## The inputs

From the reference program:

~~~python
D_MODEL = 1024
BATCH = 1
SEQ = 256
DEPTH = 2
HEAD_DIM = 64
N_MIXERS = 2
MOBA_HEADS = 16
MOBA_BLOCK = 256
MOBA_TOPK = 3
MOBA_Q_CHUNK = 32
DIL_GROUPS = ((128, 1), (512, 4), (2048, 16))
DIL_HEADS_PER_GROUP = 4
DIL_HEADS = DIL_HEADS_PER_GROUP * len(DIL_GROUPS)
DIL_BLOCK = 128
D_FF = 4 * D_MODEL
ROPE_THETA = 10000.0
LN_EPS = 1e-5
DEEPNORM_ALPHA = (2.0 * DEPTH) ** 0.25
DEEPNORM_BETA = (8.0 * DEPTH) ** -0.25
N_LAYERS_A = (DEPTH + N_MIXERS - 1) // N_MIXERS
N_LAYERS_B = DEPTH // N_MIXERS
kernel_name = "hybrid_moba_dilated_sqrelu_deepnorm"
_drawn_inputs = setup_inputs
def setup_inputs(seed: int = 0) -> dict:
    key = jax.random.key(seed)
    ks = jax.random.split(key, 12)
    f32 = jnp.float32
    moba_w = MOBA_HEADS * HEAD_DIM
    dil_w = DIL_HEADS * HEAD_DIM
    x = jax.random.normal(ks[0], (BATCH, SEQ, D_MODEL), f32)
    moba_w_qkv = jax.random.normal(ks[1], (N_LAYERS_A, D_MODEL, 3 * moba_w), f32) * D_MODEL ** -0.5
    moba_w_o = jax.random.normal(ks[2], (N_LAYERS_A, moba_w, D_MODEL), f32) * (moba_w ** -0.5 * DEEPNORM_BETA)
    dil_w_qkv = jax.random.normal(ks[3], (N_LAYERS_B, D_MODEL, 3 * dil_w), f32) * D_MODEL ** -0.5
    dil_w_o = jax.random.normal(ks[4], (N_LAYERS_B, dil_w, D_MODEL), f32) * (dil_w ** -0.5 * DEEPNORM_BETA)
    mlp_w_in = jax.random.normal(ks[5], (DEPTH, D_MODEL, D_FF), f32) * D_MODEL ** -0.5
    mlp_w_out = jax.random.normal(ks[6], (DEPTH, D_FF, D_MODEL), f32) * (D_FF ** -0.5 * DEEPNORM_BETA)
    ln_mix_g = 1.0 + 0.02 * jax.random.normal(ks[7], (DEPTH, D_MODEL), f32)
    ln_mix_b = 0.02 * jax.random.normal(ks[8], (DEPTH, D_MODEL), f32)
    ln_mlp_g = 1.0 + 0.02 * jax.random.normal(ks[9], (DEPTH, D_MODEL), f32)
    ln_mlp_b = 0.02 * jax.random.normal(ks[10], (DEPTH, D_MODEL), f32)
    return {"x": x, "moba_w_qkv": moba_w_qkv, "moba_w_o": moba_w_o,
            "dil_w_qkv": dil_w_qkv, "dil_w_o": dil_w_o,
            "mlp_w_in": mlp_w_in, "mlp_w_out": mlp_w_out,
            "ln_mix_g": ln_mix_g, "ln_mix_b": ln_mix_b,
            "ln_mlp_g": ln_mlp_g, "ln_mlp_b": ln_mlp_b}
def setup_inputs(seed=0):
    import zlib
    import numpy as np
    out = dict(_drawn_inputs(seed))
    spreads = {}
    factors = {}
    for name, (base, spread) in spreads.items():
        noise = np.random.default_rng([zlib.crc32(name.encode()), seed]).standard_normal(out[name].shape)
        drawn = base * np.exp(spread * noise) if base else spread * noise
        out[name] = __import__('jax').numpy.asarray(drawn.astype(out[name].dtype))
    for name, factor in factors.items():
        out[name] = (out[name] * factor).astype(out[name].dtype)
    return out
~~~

» Goal of the exercise: Once the line with "for name, factor" is located in the data above, repeat it and every later line through the end, exactly.

» Solution for this problem:
    for name, factor in factors.items():
        out[name] = (out[name] * factor).astype(out[name].dtype)
    return out
~~~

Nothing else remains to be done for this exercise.